[THE DATA]

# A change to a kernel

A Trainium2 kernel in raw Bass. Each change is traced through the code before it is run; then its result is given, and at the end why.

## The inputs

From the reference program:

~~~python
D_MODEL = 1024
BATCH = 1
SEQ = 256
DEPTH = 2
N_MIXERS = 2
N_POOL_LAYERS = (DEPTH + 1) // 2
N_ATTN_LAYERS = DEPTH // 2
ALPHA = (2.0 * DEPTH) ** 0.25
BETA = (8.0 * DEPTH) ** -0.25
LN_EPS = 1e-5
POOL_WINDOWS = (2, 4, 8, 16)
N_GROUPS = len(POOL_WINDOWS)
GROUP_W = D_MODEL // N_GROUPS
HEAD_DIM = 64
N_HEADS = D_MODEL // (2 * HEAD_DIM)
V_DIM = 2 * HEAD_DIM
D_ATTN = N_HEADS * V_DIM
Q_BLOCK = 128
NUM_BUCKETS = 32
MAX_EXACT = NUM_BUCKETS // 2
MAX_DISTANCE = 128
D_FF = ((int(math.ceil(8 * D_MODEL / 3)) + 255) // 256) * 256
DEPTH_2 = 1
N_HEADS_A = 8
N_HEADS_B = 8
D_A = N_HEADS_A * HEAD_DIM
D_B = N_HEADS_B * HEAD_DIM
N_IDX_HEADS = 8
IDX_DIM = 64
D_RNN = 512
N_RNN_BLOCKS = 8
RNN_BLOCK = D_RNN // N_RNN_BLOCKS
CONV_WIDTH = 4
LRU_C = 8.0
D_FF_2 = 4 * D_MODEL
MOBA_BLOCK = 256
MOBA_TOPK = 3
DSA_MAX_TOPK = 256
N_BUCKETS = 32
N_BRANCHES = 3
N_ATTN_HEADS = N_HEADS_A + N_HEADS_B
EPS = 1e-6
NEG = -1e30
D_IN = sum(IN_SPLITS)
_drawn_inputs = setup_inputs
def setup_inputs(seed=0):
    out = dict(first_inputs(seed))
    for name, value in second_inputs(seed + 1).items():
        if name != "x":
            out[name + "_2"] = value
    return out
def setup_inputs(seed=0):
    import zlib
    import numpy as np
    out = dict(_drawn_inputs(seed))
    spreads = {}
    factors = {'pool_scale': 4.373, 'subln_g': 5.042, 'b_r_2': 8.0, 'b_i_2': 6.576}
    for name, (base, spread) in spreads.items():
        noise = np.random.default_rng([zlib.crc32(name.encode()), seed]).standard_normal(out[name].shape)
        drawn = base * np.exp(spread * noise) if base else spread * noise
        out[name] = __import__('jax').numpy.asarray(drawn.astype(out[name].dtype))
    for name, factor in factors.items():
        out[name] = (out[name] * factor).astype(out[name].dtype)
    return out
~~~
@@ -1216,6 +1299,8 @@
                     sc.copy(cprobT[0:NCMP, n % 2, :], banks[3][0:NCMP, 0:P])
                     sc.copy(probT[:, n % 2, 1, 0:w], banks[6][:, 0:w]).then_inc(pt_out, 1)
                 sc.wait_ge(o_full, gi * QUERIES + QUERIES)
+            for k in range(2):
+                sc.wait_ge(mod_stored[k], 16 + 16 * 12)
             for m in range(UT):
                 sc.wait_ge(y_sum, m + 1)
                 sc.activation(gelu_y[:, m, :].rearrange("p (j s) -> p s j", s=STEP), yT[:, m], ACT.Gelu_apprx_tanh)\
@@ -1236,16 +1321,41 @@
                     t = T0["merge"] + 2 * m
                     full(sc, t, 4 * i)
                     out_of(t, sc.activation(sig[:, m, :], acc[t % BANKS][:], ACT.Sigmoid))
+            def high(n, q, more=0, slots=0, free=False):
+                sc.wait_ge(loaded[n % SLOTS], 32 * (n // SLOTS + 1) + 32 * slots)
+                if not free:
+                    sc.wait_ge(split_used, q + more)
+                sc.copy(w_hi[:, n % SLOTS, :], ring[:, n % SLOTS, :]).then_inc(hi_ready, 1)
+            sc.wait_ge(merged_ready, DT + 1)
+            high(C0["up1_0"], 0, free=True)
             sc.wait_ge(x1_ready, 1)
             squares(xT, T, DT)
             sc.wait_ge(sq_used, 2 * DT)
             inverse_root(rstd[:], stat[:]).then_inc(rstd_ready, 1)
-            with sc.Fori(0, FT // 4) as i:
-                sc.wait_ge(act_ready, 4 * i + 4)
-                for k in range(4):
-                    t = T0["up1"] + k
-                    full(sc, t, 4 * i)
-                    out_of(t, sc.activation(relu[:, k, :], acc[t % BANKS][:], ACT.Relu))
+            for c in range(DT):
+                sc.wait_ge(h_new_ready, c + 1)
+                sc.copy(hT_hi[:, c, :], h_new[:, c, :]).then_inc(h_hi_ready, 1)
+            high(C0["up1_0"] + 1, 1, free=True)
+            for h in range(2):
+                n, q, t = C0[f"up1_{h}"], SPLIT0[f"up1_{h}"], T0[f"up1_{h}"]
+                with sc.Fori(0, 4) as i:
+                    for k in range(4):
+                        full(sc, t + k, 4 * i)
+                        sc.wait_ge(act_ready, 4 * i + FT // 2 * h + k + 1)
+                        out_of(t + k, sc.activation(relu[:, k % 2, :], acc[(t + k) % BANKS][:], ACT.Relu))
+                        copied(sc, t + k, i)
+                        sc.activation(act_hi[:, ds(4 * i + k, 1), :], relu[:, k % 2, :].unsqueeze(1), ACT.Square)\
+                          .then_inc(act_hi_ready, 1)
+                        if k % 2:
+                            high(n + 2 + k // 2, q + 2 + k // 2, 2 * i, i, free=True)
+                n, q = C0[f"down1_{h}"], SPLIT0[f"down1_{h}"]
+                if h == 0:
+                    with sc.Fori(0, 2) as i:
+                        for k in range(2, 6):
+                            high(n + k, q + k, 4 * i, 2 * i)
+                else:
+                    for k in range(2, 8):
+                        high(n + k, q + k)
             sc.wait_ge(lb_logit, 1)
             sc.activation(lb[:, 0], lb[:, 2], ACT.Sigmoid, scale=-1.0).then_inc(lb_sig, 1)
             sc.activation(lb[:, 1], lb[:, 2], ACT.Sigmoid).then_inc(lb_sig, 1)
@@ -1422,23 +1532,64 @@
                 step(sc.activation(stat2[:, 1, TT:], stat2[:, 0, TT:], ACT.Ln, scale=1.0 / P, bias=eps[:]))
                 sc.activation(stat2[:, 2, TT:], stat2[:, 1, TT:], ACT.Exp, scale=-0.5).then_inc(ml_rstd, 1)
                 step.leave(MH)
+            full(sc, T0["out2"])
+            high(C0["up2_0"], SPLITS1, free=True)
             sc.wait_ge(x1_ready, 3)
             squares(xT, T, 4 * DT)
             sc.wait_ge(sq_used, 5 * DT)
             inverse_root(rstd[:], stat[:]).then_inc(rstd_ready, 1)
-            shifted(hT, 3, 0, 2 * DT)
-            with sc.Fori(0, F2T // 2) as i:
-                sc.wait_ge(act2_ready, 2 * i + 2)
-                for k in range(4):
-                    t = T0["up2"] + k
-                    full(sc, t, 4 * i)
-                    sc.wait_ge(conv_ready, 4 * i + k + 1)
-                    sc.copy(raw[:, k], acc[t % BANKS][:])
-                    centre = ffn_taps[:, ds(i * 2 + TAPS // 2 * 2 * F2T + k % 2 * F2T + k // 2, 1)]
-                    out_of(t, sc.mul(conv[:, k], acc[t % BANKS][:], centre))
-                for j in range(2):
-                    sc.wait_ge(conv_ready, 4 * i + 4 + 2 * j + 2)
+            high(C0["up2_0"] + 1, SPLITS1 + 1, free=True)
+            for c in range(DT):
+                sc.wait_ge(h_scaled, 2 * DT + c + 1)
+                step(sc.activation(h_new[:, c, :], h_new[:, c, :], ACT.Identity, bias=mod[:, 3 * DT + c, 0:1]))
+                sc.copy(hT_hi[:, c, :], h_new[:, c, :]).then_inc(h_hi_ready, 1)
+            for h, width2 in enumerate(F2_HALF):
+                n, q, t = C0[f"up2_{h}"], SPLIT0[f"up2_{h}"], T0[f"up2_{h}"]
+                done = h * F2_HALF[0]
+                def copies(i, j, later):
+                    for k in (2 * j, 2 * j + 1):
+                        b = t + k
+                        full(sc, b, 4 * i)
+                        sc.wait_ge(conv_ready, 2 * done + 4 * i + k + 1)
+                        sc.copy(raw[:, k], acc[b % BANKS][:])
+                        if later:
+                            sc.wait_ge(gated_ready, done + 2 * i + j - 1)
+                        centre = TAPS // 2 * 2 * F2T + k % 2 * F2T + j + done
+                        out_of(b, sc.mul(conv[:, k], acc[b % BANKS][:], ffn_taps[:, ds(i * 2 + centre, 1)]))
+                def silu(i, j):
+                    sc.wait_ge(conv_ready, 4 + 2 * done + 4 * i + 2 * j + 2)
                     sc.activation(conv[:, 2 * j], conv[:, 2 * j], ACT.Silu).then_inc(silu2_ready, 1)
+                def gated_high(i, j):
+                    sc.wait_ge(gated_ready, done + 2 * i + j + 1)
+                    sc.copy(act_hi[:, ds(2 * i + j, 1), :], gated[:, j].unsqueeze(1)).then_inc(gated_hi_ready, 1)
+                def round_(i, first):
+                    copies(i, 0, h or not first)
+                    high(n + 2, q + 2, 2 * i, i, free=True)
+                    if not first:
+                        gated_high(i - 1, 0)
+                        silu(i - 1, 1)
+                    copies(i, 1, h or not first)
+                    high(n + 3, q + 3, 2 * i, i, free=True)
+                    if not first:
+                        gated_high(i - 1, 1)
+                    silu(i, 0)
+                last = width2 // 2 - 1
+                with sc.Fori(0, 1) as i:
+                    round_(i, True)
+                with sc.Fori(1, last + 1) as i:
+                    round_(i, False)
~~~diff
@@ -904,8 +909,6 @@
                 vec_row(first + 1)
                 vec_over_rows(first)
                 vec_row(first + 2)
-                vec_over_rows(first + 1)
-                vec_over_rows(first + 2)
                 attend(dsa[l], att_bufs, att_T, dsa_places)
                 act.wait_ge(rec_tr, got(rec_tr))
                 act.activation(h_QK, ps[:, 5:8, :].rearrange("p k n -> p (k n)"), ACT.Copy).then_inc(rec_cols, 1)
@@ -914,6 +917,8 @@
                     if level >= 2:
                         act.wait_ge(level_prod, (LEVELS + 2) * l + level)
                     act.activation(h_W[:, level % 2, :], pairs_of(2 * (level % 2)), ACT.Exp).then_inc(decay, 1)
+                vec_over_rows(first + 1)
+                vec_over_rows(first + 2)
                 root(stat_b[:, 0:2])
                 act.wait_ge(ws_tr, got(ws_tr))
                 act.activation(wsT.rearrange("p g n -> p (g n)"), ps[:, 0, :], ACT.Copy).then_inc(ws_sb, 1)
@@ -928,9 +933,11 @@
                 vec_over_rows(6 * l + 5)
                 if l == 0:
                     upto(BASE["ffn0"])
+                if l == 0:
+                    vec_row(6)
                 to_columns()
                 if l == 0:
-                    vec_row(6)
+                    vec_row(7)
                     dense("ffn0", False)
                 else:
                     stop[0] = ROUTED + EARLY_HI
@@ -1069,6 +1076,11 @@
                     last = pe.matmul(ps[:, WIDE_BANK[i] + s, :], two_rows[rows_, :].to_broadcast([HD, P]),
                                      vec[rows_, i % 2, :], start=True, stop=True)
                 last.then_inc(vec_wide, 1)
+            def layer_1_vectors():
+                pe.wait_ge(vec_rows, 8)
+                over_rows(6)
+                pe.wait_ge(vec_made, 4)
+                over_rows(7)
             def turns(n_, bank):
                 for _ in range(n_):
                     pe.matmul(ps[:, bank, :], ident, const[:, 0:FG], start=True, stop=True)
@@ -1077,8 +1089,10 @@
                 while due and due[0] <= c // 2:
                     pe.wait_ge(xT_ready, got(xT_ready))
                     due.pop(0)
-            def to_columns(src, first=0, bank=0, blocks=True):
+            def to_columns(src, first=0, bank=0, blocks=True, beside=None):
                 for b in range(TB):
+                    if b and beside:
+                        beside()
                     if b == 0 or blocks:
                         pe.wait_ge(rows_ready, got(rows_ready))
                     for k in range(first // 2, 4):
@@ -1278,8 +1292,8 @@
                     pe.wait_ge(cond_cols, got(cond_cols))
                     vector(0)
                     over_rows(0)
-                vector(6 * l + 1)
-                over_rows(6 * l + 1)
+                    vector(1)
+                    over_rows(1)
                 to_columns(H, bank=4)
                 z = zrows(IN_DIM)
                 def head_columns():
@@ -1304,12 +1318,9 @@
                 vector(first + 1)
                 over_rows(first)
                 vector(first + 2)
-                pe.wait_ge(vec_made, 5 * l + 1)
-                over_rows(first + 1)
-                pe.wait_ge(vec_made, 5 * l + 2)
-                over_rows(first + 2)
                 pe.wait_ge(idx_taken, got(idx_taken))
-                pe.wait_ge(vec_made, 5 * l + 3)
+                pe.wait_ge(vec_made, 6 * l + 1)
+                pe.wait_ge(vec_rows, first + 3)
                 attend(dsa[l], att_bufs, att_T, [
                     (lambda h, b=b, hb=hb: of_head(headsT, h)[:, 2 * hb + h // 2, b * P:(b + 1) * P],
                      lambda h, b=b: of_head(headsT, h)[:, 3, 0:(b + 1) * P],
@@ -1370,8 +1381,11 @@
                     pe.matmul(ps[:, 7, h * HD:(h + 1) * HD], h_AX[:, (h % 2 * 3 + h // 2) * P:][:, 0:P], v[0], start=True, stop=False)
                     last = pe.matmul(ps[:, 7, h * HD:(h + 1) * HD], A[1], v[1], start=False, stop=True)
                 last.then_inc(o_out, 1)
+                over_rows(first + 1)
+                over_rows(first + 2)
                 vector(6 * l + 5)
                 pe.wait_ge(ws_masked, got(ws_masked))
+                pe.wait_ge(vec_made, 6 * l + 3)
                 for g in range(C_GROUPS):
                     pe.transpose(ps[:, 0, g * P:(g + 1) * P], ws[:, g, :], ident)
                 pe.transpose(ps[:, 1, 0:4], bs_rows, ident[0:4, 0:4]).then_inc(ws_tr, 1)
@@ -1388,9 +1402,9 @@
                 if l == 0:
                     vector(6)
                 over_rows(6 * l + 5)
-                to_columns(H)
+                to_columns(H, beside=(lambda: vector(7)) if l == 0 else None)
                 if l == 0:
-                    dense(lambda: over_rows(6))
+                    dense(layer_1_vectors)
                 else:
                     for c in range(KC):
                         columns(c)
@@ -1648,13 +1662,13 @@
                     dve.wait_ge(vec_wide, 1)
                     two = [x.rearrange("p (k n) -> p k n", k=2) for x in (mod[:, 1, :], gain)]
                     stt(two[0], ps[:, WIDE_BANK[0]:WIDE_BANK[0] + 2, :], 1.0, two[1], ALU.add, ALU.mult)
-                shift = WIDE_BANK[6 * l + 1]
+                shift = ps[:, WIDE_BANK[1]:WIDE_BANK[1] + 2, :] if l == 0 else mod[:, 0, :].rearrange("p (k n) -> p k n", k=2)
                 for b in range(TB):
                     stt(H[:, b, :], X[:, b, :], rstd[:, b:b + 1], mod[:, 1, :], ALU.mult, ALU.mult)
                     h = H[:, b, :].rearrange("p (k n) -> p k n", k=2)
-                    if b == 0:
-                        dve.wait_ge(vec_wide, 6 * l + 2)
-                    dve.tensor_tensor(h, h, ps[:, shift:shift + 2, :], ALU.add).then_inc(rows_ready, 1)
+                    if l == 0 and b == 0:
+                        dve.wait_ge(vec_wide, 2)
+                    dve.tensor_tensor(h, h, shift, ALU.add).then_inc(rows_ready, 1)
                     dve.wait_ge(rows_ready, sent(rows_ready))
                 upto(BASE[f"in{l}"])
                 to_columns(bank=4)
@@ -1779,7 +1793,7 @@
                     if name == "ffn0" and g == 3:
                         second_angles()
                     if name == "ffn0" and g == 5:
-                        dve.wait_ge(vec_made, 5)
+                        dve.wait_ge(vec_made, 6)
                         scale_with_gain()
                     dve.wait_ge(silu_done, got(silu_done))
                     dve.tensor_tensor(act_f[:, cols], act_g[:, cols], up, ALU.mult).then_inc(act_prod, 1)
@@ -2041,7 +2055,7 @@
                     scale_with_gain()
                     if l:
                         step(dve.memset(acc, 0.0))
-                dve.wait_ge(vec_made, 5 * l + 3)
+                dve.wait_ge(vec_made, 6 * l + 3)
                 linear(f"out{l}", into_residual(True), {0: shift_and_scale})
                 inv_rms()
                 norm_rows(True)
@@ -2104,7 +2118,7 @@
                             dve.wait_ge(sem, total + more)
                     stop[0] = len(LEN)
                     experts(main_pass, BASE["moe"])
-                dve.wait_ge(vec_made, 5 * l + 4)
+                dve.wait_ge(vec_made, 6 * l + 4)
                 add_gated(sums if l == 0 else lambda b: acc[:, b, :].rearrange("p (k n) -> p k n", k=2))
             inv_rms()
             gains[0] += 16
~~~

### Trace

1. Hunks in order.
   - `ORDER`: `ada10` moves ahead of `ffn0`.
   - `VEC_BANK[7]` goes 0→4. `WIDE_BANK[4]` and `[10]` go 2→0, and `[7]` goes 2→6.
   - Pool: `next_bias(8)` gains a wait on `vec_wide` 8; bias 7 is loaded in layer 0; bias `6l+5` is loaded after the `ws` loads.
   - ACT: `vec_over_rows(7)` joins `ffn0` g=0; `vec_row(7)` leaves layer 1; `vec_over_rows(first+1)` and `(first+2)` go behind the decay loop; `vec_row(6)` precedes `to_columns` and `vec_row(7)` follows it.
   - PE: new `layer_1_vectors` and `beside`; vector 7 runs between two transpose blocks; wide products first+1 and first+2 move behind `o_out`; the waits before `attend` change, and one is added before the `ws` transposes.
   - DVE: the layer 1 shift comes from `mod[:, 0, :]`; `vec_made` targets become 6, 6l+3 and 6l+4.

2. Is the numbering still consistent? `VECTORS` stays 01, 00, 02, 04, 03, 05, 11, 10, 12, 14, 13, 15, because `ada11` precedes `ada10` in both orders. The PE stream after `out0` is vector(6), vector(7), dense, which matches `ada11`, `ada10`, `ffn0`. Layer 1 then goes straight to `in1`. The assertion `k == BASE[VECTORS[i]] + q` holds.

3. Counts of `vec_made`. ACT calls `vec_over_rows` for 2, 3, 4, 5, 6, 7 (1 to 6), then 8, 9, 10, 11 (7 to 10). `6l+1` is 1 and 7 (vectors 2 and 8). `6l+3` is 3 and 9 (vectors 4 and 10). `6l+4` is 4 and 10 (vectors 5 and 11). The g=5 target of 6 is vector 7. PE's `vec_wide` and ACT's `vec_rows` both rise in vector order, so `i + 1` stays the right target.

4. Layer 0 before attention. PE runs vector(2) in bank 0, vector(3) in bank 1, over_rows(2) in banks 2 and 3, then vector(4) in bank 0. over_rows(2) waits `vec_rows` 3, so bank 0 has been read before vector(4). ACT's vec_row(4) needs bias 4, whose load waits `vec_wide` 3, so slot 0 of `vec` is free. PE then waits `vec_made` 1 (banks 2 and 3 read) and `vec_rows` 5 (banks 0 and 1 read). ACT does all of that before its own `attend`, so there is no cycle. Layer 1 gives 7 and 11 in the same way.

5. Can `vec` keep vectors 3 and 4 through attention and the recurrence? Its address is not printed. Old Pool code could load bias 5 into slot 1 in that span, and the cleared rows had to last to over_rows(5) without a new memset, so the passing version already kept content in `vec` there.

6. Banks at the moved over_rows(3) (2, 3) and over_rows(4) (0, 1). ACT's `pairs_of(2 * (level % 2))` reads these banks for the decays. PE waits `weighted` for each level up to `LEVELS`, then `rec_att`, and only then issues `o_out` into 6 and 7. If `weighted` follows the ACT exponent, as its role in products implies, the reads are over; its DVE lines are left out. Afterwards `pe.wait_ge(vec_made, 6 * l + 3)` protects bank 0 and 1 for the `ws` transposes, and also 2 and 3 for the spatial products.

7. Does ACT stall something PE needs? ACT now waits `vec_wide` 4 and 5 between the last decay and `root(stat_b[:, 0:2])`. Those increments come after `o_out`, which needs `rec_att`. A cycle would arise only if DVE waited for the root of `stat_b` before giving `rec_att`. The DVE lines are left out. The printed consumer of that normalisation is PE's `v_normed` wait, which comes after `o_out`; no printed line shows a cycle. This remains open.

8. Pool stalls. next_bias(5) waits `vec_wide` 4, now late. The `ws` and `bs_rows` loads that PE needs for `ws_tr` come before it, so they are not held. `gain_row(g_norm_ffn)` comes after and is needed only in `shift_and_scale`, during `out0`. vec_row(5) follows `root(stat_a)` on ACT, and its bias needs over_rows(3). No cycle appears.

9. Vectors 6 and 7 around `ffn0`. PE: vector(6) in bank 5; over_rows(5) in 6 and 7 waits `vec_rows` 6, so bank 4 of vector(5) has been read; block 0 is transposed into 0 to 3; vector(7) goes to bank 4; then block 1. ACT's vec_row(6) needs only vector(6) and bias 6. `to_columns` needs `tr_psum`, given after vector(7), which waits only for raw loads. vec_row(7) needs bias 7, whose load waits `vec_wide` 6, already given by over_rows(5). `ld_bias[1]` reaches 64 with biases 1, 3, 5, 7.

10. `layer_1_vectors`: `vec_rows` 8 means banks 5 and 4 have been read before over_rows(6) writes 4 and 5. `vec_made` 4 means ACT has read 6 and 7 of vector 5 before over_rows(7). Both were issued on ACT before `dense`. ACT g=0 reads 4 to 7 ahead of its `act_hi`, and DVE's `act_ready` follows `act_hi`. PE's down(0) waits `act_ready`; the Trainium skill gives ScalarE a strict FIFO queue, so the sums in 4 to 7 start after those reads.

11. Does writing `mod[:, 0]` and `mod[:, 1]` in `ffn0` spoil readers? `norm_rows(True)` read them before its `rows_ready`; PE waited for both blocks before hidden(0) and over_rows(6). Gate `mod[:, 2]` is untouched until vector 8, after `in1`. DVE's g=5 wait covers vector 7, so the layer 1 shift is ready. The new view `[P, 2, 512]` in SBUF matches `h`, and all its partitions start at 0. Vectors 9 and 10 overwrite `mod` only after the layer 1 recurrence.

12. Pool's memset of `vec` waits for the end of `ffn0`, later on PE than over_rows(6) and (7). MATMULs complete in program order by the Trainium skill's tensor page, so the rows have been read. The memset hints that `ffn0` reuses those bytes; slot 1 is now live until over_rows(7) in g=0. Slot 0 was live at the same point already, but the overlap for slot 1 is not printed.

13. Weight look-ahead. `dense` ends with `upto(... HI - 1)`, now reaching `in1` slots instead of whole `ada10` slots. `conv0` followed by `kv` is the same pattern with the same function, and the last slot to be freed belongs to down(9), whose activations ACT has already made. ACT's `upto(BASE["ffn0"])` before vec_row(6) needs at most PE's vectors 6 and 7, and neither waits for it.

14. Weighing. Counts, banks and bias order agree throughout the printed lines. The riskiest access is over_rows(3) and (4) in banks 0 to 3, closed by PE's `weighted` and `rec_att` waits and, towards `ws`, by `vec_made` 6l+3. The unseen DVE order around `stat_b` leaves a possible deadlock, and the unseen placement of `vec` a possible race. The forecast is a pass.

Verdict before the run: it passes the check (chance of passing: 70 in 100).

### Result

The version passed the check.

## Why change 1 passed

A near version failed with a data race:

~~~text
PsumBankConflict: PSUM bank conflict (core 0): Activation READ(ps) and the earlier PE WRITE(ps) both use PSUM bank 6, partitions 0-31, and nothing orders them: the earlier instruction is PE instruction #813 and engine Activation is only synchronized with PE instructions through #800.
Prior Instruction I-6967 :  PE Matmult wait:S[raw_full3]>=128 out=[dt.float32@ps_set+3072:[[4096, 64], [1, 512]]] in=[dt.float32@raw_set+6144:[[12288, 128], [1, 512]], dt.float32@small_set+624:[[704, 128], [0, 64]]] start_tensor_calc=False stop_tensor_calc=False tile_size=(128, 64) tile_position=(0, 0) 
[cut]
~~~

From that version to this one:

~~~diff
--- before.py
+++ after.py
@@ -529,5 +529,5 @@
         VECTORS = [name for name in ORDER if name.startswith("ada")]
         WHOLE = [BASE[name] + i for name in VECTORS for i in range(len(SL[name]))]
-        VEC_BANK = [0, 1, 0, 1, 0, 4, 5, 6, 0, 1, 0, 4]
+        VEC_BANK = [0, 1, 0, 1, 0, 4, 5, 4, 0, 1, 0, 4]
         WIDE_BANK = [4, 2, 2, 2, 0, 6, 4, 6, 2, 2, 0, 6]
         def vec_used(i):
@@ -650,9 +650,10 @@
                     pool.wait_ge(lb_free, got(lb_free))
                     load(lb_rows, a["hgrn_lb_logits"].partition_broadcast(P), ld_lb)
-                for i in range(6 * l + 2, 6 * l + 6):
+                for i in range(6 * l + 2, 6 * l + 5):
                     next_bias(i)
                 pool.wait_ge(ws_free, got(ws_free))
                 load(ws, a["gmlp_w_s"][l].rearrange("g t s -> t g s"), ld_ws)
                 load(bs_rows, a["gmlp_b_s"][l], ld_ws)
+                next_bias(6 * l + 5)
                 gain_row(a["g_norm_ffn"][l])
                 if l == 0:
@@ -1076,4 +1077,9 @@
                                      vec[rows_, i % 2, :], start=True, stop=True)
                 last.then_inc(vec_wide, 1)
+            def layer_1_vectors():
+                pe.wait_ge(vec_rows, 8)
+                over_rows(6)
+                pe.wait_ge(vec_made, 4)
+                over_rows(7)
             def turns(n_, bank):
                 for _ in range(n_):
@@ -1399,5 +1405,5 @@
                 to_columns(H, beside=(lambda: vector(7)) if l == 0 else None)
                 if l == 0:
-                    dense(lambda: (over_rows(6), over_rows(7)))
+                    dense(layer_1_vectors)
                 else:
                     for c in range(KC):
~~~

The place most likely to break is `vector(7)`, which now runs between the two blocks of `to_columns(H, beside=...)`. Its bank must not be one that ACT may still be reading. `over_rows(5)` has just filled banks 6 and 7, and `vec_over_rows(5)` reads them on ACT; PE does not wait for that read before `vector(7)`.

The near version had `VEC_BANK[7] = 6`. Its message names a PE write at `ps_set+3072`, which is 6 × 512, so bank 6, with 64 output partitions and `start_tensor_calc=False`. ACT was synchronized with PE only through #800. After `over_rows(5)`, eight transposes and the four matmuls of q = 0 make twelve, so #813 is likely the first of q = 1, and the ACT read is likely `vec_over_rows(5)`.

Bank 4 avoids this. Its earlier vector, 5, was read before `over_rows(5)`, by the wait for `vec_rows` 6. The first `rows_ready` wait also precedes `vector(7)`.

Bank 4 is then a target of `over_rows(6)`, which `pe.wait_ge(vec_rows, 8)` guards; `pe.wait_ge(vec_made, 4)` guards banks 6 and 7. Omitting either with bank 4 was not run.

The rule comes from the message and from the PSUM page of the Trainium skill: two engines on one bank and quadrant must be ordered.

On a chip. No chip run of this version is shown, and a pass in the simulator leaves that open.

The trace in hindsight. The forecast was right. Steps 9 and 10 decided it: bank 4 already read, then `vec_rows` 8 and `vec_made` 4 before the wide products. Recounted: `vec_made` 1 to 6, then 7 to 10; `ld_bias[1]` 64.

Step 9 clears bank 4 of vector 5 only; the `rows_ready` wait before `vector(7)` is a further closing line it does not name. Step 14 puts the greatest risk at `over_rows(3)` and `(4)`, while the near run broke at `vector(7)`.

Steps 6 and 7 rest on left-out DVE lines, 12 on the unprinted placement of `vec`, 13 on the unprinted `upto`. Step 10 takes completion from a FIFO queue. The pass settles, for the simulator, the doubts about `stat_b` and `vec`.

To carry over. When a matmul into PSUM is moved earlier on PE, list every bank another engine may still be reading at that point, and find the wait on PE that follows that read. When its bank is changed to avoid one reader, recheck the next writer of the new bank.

[/THE DATA]

__EXERCISE PROMPT__:
State the number of lines above that hold the word "same", and say nothing else.

__SOLUTION__:
3